## Work request:
Nothing but a number should be given: the count of lines in the data that include the string "else".
_ _ _ _
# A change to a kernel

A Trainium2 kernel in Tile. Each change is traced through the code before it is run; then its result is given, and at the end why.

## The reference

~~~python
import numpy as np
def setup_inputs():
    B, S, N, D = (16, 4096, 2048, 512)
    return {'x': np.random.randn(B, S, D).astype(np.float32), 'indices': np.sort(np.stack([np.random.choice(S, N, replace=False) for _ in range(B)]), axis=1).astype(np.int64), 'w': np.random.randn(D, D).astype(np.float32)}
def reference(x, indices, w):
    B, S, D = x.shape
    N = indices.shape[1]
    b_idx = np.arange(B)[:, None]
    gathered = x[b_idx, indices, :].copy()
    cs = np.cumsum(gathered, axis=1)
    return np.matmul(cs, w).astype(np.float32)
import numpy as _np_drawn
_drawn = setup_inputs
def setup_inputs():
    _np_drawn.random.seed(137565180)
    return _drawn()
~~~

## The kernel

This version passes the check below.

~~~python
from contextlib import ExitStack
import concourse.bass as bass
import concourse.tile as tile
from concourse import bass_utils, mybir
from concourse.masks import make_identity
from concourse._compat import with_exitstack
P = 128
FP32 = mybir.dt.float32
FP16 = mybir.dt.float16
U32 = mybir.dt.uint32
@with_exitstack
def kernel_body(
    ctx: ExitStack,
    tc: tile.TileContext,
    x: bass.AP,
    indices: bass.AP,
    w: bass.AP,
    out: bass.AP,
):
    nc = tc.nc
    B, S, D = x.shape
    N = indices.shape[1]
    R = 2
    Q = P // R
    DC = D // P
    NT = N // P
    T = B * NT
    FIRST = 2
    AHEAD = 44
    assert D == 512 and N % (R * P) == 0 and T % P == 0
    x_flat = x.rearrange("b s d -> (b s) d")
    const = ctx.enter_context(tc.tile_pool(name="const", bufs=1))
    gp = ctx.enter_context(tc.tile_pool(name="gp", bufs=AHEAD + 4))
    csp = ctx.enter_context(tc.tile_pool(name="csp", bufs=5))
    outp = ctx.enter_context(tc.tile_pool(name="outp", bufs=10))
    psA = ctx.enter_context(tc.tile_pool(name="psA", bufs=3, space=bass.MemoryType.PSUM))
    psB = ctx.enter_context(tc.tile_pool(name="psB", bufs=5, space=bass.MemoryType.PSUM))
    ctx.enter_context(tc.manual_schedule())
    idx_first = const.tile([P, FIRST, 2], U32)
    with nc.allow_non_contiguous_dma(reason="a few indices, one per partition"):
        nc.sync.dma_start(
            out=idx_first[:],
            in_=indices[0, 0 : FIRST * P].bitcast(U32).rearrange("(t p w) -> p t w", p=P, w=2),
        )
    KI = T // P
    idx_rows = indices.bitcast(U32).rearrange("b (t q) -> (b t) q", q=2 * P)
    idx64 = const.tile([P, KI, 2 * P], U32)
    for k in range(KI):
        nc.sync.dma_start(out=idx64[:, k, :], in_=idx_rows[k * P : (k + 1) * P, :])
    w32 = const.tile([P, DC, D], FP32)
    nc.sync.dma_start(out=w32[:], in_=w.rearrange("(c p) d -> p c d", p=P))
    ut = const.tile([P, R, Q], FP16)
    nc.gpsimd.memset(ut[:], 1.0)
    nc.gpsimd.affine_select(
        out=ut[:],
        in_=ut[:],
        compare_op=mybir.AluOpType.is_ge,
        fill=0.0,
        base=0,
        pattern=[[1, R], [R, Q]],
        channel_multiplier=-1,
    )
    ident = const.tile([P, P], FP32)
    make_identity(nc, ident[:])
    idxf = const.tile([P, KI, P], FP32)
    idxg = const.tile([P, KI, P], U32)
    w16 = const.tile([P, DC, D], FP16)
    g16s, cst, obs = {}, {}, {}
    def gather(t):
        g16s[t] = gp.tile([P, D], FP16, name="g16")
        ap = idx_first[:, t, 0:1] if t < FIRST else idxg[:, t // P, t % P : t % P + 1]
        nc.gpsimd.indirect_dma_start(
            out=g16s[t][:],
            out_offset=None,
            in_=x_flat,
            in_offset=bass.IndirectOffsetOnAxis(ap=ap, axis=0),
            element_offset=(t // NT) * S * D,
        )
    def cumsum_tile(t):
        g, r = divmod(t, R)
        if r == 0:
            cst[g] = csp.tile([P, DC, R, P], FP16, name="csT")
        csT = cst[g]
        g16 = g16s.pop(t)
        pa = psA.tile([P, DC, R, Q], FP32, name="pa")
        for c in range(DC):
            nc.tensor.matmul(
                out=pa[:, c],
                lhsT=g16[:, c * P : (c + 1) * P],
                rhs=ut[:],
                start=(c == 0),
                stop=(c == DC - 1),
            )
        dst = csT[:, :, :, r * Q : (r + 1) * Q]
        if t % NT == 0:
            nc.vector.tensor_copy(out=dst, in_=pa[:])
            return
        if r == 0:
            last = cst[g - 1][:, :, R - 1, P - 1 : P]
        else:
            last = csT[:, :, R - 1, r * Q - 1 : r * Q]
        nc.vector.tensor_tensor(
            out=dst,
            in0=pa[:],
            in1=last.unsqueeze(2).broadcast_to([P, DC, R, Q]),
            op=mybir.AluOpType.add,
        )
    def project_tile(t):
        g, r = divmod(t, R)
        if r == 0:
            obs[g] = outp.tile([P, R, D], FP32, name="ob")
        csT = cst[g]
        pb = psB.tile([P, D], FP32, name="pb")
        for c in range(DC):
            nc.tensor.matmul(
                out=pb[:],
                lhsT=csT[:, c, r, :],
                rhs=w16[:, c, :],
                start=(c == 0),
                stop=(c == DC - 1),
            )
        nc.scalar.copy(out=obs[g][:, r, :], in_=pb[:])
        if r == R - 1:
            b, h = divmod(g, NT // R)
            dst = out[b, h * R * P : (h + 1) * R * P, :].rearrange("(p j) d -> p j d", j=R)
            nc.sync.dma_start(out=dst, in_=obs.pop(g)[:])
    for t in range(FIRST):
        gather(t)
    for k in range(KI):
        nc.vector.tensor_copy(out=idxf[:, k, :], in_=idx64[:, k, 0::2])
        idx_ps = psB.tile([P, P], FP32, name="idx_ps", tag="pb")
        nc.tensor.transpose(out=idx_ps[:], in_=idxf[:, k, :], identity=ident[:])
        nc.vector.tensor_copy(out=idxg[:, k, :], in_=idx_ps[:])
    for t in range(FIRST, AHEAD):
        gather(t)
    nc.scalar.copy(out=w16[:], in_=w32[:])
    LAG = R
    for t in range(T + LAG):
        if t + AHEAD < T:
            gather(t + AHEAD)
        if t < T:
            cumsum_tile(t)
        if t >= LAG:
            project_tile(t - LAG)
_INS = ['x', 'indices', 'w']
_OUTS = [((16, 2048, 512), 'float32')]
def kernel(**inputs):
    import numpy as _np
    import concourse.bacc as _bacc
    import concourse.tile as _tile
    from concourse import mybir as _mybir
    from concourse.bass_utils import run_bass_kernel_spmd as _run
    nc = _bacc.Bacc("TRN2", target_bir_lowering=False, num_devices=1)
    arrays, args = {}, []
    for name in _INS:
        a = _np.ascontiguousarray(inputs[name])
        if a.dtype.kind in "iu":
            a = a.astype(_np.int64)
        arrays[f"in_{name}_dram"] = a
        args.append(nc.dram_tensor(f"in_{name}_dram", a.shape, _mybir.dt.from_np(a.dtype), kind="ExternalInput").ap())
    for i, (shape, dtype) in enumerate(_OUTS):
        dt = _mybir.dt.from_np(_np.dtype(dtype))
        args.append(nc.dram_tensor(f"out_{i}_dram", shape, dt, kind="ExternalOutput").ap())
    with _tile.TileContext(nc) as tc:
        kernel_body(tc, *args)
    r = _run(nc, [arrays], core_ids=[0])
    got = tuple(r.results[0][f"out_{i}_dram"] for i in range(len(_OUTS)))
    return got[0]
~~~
_ _ _ _
## Solution to this exercise:
2